■ **ACTION ITEM**:
Search the data for the word "second". Reproduce every line where it is found.

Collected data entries
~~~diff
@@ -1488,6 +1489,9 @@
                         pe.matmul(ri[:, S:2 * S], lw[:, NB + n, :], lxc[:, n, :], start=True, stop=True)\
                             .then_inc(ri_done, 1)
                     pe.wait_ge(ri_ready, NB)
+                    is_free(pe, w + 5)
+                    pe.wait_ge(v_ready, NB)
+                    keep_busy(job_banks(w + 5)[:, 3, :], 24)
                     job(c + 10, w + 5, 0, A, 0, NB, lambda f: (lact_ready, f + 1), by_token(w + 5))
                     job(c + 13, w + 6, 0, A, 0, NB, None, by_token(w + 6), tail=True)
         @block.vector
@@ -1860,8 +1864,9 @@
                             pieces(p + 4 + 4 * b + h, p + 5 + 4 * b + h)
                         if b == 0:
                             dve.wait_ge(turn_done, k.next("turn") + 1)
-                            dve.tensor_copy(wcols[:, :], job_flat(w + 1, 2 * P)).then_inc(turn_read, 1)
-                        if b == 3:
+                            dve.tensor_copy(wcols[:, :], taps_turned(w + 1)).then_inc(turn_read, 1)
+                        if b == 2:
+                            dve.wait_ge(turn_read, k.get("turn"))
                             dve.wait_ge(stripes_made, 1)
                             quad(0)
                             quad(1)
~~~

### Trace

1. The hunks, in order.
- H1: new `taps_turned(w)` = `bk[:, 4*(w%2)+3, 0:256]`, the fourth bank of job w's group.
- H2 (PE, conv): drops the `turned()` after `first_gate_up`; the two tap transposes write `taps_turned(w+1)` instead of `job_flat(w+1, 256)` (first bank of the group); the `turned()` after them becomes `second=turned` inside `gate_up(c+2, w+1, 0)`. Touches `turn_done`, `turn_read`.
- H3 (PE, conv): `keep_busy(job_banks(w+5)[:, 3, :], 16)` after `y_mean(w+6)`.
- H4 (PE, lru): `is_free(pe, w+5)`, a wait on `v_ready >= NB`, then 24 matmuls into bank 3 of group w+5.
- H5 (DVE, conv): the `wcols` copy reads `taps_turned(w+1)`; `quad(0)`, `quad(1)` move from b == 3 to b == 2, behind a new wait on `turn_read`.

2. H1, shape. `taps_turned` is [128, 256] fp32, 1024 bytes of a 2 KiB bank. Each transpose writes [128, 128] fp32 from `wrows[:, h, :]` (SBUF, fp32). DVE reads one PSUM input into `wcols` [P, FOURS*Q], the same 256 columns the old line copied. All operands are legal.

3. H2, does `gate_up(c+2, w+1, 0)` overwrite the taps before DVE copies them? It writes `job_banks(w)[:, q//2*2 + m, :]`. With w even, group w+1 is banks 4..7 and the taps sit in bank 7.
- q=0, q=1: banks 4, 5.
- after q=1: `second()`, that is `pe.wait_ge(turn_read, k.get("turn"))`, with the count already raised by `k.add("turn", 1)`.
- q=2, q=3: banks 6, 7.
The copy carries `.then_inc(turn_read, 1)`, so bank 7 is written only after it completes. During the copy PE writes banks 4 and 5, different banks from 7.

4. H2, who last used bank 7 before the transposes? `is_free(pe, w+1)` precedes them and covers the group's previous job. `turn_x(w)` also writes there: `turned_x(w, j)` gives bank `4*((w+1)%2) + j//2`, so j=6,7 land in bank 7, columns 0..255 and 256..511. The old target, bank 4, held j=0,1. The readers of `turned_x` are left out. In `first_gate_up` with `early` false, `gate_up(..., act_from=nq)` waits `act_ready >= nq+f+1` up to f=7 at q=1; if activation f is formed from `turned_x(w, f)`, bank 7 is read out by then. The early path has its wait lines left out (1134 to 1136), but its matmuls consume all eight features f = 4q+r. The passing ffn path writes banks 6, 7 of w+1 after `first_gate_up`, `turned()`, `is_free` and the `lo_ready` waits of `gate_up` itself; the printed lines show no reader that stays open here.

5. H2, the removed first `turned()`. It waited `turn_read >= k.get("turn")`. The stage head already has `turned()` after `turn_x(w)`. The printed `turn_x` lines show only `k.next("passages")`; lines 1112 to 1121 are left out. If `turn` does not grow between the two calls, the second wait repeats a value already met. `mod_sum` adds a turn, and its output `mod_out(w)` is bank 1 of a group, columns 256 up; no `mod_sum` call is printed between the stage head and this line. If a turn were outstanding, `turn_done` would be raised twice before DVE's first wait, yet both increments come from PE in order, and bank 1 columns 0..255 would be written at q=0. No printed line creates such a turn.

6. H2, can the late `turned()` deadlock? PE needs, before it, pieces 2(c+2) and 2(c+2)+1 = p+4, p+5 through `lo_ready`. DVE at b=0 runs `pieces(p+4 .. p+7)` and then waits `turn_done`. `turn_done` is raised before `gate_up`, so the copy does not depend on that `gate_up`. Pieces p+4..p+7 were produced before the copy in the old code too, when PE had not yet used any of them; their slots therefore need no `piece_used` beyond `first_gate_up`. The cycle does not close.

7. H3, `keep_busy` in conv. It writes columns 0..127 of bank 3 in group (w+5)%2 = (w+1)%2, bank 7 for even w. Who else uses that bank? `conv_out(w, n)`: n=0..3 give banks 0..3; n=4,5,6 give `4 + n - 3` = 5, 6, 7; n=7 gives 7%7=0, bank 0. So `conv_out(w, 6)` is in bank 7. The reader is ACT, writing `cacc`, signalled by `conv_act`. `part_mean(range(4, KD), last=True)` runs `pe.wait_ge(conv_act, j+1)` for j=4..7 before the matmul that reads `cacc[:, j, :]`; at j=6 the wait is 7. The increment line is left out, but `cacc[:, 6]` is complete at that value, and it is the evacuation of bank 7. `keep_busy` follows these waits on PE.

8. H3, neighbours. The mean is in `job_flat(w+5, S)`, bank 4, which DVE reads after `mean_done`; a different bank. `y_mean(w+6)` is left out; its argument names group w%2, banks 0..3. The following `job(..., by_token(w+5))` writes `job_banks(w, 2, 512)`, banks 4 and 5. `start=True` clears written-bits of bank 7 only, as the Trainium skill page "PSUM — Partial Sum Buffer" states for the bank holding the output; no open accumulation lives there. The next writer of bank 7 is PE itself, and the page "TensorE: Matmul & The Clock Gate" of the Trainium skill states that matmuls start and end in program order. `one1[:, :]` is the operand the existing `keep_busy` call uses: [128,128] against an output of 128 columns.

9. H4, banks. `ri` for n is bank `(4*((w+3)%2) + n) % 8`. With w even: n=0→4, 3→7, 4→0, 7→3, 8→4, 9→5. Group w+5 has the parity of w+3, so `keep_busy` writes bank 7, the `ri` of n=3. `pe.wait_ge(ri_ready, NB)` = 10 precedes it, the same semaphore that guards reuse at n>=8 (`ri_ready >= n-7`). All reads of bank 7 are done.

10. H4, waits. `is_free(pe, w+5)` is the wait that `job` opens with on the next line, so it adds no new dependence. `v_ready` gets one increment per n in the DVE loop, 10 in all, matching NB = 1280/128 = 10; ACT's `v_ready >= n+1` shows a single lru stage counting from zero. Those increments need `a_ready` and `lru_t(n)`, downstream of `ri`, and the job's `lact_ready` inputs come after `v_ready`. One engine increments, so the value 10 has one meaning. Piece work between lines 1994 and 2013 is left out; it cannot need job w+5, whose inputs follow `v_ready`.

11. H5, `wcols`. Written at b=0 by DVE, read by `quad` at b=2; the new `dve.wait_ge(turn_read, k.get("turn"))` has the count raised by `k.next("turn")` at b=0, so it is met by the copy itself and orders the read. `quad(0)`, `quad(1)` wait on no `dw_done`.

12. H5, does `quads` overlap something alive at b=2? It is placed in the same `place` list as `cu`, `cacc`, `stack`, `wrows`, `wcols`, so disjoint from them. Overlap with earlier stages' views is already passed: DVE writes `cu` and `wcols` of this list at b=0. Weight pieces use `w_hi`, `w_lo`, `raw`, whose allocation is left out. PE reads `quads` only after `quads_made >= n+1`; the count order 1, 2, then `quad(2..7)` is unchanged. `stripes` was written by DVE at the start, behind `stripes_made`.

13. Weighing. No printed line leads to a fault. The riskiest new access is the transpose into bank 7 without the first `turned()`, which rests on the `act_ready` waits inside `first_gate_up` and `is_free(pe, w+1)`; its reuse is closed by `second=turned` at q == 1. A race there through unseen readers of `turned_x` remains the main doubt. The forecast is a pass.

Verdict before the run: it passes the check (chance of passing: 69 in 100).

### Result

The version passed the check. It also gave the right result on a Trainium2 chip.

---

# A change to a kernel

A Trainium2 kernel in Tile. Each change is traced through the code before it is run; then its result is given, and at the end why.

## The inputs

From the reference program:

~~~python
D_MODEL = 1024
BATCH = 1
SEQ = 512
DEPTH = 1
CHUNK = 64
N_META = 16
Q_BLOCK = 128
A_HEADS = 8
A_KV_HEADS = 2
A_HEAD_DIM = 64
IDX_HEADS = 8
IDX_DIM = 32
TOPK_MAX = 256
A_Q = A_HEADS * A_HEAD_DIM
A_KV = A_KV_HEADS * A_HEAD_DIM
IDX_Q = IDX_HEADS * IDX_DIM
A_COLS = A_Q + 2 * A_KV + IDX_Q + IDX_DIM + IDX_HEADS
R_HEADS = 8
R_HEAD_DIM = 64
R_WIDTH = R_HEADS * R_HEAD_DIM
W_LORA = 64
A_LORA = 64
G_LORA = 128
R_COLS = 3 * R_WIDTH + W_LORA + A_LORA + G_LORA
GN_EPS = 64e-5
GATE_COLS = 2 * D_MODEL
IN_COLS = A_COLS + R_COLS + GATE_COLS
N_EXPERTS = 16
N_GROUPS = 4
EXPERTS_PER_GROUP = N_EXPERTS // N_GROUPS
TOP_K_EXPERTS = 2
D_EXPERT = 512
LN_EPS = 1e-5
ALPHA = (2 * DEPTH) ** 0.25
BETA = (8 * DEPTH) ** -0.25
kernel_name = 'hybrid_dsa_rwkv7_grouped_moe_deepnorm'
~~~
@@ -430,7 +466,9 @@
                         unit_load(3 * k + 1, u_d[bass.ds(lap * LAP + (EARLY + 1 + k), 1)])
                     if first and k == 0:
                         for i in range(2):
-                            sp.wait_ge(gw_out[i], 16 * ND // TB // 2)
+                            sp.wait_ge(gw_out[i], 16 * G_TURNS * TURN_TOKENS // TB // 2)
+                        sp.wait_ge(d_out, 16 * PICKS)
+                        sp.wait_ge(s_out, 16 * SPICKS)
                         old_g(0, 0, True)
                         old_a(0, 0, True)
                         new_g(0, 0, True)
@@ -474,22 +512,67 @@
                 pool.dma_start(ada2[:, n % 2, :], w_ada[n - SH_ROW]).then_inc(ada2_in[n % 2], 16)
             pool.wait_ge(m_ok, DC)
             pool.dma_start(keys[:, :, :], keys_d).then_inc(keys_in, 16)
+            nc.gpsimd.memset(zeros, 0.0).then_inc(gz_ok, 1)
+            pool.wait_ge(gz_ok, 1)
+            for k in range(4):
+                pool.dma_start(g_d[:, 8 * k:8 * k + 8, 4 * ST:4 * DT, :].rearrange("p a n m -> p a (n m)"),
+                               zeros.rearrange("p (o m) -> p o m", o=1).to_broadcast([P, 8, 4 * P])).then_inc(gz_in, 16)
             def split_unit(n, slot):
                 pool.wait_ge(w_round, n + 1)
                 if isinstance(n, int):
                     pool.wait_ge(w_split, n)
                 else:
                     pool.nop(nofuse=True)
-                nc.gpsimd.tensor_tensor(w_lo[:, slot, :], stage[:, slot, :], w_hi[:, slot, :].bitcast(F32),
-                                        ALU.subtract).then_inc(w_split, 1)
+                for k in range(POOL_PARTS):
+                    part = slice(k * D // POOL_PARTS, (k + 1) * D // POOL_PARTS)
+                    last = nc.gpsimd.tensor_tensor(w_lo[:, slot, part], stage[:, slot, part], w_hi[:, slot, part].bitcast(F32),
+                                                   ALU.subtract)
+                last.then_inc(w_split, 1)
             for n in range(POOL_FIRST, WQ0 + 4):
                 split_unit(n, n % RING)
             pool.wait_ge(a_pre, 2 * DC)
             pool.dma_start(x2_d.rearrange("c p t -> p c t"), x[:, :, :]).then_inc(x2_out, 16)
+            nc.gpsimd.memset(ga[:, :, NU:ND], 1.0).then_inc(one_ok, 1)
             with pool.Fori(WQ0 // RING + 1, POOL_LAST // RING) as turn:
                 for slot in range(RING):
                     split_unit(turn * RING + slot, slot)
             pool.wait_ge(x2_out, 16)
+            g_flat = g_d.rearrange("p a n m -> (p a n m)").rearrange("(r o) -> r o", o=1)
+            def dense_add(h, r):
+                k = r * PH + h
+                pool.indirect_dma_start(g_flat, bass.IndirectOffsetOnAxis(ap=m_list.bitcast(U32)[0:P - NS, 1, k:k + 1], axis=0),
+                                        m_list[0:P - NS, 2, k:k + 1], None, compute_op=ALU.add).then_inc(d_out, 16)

■ **SOLUTION TO THIS PROBLEM**:
- H2 (PE, conv): drops the `turned()` after `first_gate_up`; the two tap transposes write `taps_turned(w+1)` instead of `job_flat(w+1, 256)` (first bank of the group); the `turned()` after them becomes `second=turned` inside `gate_up(c+2, w+1, 0)`. Touches `turn_done`, `turn_read`.
- after q=1: `second()`, that is `pe.wait_ge(turn_read, k.get("turn"))`, with the count already raised by `k.add("turn", 1)`.
5. H2, the removed first `turned()`. It waited `turn_read >= k.get("turn")`. The stage head already has `turned()` after `turn_x(w)`. The printed `turn_x` lines show only `k.next("passages")`; lines 1112 to 1121 are left out. If `turn` does not grow between the two calls, the second wait repeats a value already met. `mod_sum` adds a turn, and its output `mod_out(w)` is bank 1 of a group, columns 256 up; no `mod_sum` call is printed between the stage head and this line. If a turn were outstanding, `turn_done` would be raised twice before DVE's first wait, yet both increments come from PE in order, and bank 1 columns 0..255 would be written at q=0. No printed line creates such a turn.
13. Weighing. No printed line leads to a fault. The riskiest new access is the transpose into bank 7 without the first `turned()`, which rests on the `act_ready` waits inside `first_gate_up` and `is_free(pe, w+1)`; its reuse is closed by `second=turned` at q == 1. A race there through unseen readers of `turned_x` remains the main doubt. The forecast is a pass.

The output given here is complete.